WHAT TO WORK ON: Give the lines below again exactly, starting with the line that holds "six more times." and going on through the line that holds "6. Who consumes".

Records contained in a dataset
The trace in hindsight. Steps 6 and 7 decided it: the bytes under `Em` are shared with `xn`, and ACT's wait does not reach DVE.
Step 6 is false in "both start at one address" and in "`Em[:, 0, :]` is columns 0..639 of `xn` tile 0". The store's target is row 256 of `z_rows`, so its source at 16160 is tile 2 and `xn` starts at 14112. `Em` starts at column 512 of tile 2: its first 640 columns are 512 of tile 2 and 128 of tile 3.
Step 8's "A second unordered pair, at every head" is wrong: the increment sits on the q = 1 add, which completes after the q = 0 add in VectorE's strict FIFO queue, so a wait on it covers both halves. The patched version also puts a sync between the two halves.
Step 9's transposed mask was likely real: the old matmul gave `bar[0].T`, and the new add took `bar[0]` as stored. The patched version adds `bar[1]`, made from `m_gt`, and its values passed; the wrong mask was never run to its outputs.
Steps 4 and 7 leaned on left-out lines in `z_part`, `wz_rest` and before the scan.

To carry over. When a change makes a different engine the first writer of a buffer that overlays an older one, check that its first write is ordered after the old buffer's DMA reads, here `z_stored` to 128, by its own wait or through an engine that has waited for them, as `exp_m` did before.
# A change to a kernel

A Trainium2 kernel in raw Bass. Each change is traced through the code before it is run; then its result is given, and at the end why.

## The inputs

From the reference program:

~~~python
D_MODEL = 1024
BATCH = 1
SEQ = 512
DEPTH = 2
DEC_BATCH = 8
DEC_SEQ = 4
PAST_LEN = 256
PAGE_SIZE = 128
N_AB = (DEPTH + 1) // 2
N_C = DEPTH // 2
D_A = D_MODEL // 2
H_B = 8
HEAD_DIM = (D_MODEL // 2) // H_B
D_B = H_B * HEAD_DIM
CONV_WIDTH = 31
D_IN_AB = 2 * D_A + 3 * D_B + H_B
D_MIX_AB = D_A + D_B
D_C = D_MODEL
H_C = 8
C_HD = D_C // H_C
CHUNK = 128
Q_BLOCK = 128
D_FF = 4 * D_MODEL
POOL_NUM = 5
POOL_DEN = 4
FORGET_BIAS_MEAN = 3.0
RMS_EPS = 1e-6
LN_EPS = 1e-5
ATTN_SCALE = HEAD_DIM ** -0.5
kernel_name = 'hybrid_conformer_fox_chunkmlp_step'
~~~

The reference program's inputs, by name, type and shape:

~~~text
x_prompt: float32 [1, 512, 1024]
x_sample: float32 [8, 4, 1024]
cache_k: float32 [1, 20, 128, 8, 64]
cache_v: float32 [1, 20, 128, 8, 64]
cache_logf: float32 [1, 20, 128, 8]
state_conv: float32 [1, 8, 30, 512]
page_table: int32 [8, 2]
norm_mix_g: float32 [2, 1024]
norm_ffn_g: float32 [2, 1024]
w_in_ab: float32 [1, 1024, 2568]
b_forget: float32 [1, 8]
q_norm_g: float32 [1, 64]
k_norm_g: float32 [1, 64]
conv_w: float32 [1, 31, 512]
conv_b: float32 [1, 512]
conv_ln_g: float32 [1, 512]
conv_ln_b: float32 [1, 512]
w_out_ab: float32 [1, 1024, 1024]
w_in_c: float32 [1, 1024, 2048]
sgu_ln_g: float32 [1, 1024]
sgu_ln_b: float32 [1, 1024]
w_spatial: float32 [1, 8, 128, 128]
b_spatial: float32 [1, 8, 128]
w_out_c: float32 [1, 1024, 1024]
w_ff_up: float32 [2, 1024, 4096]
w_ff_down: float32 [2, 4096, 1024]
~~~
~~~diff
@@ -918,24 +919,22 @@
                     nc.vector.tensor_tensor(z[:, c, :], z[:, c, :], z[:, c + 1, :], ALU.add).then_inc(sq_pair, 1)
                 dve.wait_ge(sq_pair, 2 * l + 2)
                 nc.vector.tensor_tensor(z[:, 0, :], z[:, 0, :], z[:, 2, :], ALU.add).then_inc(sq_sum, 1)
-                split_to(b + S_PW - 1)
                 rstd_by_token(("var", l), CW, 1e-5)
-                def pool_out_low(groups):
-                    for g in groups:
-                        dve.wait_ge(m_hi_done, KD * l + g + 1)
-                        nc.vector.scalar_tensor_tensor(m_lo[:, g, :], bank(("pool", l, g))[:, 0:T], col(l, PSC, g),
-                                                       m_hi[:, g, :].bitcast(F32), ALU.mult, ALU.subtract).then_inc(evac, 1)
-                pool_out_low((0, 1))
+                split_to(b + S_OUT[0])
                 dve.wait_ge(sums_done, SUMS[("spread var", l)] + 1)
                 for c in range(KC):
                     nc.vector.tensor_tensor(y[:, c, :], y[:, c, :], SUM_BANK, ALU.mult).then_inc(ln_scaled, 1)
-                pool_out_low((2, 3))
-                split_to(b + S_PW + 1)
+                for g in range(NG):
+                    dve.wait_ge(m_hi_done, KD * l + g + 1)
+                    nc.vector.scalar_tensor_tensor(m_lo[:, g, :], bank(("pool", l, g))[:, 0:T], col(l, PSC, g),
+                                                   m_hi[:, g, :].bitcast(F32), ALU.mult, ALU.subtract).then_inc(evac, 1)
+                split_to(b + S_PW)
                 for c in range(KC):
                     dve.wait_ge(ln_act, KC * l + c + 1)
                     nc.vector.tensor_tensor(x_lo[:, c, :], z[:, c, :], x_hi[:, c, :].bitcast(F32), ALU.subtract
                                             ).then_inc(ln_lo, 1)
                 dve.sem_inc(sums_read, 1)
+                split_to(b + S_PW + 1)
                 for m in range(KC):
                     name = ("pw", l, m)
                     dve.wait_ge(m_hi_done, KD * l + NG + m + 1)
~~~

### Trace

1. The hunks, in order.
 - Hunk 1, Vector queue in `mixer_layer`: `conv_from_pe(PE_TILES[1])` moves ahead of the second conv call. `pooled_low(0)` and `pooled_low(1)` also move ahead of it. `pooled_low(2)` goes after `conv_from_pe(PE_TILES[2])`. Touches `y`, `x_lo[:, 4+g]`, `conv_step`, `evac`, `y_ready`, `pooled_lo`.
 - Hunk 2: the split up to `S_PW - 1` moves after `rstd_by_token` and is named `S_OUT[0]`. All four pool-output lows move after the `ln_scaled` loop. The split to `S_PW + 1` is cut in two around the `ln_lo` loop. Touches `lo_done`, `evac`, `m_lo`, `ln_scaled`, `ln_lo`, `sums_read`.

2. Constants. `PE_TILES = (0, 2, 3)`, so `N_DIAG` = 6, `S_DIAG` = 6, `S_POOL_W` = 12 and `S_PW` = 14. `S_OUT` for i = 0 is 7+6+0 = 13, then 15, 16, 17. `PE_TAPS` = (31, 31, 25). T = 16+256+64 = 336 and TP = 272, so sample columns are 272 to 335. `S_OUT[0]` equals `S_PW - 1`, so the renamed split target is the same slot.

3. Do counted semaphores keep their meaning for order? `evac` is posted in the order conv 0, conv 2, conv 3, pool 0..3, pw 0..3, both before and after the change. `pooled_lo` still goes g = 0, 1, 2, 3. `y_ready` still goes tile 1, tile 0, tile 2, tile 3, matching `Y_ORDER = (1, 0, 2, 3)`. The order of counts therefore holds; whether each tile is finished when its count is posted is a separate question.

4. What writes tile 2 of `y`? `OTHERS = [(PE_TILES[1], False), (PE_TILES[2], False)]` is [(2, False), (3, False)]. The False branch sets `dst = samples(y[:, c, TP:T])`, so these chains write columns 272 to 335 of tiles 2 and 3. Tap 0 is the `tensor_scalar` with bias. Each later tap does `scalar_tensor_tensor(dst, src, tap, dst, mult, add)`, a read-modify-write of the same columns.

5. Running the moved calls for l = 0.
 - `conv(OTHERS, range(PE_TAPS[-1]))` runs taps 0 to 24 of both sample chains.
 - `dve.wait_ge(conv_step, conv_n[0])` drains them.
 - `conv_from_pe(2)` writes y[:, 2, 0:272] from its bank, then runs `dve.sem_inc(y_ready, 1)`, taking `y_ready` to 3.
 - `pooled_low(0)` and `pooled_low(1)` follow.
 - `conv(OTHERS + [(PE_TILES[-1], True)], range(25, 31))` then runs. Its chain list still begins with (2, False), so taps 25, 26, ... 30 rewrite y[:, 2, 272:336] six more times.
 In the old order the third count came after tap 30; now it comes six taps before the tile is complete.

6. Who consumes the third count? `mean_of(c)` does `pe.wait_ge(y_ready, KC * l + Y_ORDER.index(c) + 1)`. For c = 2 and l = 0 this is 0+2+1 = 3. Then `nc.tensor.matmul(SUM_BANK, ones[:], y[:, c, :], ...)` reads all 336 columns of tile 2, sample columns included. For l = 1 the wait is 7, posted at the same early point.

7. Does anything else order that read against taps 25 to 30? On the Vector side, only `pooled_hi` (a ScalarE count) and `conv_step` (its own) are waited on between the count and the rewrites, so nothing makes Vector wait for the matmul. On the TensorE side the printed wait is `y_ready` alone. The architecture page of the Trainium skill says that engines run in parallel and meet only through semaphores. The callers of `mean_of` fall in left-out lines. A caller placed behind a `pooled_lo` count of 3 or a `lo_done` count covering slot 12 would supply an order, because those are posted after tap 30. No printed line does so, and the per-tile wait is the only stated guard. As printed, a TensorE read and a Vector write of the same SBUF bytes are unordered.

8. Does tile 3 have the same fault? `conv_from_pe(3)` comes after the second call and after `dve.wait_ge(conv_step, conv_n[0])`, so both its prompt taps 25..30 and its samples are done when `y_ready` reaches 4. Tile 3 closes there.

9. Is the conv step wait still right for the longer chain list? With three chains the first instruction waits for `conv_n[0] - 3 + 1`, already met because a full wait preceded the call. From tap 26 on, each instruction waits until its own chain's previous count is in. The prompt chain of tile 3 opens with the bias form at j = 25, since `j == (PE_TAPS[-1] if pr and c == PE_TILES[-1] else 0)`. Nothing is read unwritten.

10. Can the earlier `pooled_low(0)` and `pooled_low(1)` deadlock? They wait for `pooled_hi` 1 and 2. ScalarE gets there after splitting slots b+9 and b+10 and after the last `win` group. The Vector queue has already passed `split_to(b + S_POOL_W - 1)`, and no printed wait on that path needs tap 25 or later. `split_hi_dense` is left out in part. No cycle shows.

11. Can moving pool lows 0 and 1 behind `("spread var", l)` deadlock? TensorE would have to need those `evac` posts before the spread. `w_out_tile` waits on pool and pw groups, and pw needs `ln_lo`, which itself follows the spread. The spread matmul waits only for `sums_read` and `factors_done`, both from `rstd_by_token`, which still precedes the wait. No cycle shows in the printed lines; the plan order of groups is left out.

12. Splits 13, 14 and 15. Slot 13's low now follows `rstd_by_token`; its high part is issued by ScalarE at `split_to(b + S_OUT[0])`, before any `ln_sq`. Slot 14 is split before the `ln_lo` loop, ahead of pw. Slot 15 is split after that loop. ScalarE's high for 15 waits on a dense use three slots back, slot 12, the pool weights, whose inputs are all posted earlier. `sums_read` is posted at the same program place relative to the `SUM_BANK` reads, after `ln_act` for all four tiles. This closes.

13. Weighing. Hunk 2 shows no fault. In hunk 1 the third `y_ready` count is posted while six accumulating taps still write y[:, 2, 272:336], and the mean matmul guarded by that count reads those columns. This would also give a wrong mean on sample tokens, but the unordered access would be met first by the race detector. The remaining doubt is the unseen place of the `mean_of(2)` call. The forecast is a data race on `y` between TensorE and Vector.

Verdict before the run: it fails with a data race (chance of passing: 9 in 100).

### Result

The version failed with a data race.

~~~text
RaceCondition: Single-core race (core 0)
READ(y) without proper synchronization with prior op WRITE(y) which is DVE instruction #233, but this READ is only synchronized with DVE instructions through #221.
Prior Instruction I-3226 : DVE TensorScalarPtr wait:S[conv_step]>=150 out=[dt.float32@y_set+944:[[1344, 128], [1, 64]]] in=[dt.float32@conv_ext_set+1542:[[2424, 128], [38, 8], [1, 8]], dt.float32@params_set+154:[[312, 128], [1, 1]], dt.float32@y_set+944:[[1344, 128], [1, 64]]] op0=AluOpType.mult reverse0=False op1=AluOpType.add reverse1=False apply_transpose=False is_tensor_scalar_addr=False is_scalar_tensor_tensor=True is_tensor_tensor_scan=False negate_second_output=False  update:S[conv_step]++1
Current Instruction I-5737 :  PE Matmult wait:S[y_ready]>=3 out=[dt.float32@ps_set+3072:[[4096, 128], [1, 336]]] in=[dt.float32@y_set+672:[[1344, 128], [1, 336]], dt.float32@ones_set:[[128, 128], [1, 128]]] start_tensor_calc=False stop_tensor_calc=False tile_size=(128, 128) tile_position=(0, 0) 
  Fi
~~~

EXERCISE RESULT:
 - `conv(OTHERS + [(PE_TILES[-1], True)], range(25, 31))` then runs. Its chain list still begins with (2, False), so taps 25, 26, ... 30 rewrite y[:, 2, 272:336] six more times.
 In the old order the third count came after tap 30; now it comes six taps before the tile is complete.

6. Who consumes the third count? `mean_of(c)` does `pe.wait_ge(y_ready, KC * l + Y_ORDER.index(c) + 1)`. For c = 2 and l = 0 this is 0+2+1 = 3. Then `nc.tensor.matmul(SUM_BANK, ones[:], y[:, c, :], ...)` reads all 336 columns of tile 2, sample columns included. For l = 1 the wait is 7, posted at the same early point.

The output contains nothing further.